## DIRECTIONS FOR THIS TASK:
Beginning with the line that contains "8. Deadlock through" in the material below, print each line exactly until the line that contains "9. Value slots." has been printed, then stop.
_ _ _ _
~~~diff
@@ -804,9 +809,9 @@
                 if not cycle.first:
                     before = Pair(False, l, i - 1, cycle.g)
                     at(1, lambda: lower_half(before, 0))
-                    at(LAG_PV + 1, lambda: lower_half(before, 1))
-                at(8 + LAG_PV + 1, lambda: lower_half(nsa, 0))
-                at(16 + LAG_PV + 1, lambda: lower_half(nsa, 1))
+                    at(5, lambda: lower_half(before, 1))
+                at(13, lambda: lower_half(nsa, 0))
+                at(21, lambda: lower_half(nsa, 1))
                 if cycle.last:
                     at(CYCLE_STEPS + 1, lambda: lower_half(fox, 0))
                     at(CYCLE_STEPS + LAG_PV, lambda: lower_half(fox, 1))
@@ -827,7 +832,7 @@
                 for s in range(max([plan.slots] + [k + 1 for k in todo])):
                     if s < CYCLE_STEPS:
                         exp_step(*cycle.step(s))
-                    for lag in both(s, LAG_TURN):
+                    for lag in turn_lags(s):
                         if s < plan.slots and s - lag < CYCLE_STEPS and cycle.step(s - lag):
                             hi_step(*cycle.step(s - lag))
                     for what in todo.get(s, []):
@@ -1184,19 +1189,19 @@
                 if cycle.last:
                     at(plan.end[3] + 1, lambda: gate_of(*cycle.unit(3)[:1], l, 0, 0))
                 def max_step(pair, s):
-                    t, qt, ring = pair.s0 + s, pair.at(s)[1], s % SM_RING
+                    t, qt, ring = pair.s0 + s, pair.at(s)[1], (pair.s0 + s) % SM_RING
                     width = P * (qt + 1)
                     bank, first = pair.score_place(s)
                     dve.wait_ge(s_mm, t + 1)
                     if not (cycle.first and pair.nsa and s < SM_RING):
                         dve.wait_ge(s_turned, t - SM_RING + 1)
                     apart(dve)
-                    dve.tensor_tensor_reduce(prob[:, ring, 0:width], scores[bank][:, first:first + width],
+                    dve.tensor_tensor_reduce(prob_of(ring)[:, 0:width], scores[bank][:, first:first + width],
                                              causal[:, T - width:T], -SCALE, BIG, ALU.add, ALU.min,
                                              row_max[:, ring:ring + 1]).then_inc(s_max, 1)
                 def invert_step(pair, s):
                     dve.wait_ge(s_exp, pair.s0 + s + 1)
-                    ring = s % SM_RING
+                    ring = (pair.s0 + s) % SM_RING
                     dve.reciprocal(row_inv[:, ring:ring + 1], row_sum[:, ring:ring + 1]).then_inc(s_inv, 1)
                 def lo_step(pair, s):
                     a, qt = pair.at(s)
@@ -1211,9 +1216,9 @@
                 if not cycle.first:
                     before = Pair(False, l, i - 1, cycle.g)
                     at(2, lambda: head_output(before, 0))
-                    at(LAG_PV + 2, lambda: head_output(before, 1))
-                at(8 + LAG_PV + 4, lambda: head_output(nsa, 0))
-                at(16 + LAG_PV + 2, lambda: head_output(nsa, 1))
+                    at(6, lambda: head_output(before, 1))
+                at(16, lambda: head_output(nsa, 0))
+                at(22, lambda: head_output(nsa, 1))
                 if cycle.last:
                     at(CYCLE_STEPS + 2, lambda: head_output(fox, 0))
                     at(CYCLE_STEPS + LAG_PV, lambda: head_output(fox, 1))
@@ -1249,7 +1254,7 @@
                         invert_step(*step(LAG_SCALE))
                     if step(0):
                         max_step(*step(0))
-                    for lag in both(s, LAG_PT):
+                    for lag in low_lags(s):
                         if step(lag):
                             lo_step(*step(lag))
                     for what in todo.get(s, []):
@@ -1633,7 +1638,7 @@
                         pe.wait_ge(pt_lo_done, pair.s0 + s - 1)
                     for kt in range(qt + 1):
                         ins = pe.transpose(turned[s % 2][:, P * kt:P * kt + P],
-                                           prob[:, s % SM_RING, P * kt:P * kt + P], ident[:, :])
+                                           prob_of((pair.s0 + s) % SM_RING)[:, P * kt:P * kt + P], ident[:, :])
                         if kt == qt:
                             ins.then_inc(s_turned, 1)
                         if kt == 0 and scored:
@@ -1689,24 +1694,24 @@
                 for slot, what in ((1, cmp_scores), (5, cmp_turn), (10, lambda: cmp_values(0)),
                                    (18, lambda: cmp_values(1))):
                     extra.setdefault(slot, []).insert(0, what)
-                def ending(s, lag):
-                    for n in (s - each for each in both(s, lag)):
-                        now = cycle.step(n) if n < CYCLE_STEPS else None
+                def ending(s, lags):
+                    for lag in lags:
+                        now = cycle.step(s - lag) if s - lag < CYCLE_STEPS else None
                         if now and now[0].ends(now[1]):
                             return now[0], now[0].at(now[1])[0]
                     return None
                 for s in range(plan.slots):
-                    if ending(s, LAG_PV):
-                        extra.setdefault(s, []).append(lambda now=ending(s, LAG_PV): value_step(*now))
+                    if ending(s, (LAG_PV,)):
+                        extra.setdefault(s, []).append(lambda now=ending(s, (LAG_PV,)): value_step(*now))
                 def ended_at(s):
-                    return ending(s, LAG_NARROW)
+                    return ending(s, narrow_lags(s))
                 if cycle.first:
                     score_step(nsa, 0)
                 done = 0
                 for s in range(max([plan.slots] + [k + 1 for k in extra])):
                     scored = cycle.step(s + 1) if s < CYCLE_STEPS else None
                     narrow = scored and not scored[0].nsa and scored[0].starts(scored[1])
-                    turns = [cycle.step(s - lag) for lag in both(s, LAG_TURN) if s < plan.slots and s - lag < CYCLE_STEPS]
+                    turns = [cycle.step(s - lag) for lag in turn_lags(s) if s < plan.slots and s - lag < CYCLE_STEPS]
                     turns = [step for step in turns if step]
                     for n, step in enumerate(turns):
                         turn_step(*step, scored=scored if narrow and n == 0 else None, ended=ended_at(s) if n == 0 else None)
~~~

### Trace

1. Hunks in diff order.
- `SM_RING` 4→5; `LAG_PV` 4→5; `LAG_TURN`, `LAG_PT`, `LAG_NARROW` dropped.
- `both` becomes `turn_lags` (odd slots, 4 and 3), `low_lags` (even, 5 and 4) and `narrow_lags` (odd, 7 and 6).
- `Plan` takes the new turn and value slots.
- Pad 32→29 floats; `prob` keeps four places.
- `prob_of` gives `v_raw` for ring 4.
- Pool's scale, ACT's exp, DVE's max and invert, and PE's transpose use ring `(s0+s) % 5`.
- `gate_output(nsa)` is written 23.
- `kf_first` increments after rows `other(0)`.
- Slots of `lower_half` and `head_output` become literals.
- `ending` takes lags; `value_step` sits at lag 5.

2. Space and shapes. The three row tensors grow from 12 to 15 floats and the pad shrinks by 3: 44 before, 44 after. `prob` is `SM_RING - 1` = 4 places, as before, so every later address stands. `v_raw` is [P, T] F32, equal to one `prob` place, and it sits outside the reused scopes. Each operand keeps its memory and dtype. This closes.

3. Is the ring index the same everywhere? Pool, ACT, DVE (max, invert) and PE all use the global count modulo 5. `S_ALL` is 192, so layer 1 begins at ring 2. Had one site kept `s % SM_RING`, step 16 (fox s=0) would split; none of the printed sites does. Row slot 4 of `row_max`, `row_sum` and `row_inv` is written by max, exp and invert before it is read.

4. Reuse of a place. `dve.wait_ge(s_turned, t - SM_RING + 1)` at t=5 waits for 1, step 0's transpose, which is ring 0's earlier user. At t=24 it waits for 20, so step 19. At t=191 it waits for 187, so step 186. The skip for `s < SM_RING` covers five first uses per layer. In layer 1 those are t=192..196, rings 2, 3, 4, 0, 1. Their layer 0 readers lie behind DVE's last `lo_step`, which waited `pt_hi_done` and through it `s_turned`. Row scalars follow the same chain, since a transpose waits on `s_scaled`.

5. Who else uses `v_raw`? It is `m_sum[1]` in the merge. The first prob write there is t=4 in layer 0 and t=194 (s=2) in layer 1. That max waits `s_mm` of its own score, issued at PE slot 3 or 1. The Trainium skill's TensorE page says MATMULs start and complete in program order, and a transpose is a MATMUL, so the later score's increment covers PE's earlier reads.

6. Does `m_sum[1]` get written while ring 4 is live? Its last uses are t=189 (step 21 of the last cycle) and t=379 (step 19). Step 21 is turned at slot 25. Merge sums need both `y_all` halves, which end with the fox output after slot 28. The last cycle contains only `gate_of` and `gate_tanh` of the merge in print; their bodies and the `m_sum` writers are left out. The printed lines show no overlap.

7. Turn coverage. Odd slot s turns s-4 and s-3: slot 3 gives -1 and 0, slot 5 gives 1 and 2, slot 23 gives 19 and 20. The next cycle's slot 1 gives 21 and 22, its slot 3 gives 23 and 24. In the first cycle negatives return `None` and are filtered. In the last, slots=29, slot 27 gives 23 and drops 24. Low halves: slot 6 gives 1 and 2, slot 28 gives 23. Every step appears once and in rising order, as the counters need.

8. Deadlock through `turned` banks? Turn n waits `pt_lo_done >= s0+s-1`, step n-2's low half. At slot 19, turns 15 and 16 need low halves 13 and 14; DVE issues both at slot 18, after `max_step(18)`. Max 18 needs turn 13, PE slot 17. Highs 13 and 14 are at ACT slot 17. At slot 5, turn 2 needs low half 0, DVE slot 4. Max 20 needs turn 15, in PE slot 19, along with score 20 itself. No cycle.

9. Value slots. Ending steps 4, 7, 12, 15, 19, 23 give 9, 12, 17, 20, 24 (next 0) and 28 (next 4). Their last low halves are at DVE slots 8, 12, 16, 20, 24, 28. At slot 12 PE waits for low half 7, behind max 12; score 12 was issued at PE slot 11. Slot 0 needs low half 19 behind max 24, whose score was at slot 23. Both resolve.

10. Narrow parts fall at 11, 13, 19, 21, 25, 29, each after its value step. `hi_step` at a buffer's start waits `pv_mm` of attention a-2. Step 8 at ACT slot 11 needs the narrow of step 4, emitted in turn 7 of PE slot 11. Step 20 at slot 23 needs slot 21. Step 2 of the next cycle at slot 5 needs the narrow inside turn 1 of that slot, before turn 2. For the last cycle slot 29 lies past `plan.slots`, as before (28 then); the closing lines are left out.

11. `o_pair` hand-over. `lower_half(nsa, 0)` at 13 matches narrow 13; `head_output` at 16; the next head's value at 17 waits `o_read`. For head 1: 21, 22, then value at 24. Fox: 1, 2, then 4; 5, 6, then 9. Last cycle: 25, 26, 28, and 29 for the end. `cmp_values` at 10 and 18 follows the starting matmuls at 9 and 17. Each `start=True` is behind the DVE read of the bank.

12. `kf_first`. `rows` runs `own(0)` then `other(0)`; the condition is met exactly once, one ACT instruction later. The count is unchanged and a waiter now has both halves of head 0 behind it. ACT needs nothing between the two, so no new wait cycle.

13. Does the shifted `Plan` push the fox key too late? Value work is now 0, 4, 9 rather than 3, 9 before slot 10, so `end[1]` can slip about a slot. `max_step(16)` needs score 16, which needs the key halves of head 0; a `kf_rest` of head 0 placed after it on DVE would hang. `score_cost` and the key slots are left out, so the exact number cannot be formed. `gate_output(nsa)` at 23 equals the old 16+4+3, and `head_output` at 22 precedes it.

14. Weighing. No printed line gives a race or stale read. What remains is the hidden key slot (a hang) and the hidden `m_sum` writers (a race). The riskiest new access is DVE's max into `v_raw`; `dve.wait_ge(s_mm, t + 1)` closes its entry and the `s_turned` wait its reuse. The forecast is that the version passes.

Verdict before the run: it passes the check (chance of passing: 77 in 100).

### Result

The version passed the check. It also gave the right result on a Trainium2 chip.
_ _ _ _
## ANSWER SECTION:
8. Deadlock through `turned` banks? Turn n waits `pt_lo_done >= s0+s-1`, step n-2's low half. At slot 19, turns 15 and 16 need low halves 13 and 14; DVE issues both at slot 18, after `max_step(18)`. Max 18 needs turn 13, PE slot 17. Highs 13 and 14 are at ACT slot 17. At slot 5, turn 2 needs low half 0, DVE slot 4. Max 20 needs turn 15, in PE slot 19, along with score 20 itself. No cycle.

9. Value slots. Ending steps 4, 7, 12, 15, 19, 23 give 9, 12, 17, 20, 24 (next 0) and 28 (next 4). Their last low halves are at DVE slots 8, 12, 16, 20, 24, 28. At slot 12 PE waits for low half 7, behind max 12; score 12 was issued at PE slot 11. Slot 0 needs low half 19 behind max 24, whose score was at slot 23. Both resolve.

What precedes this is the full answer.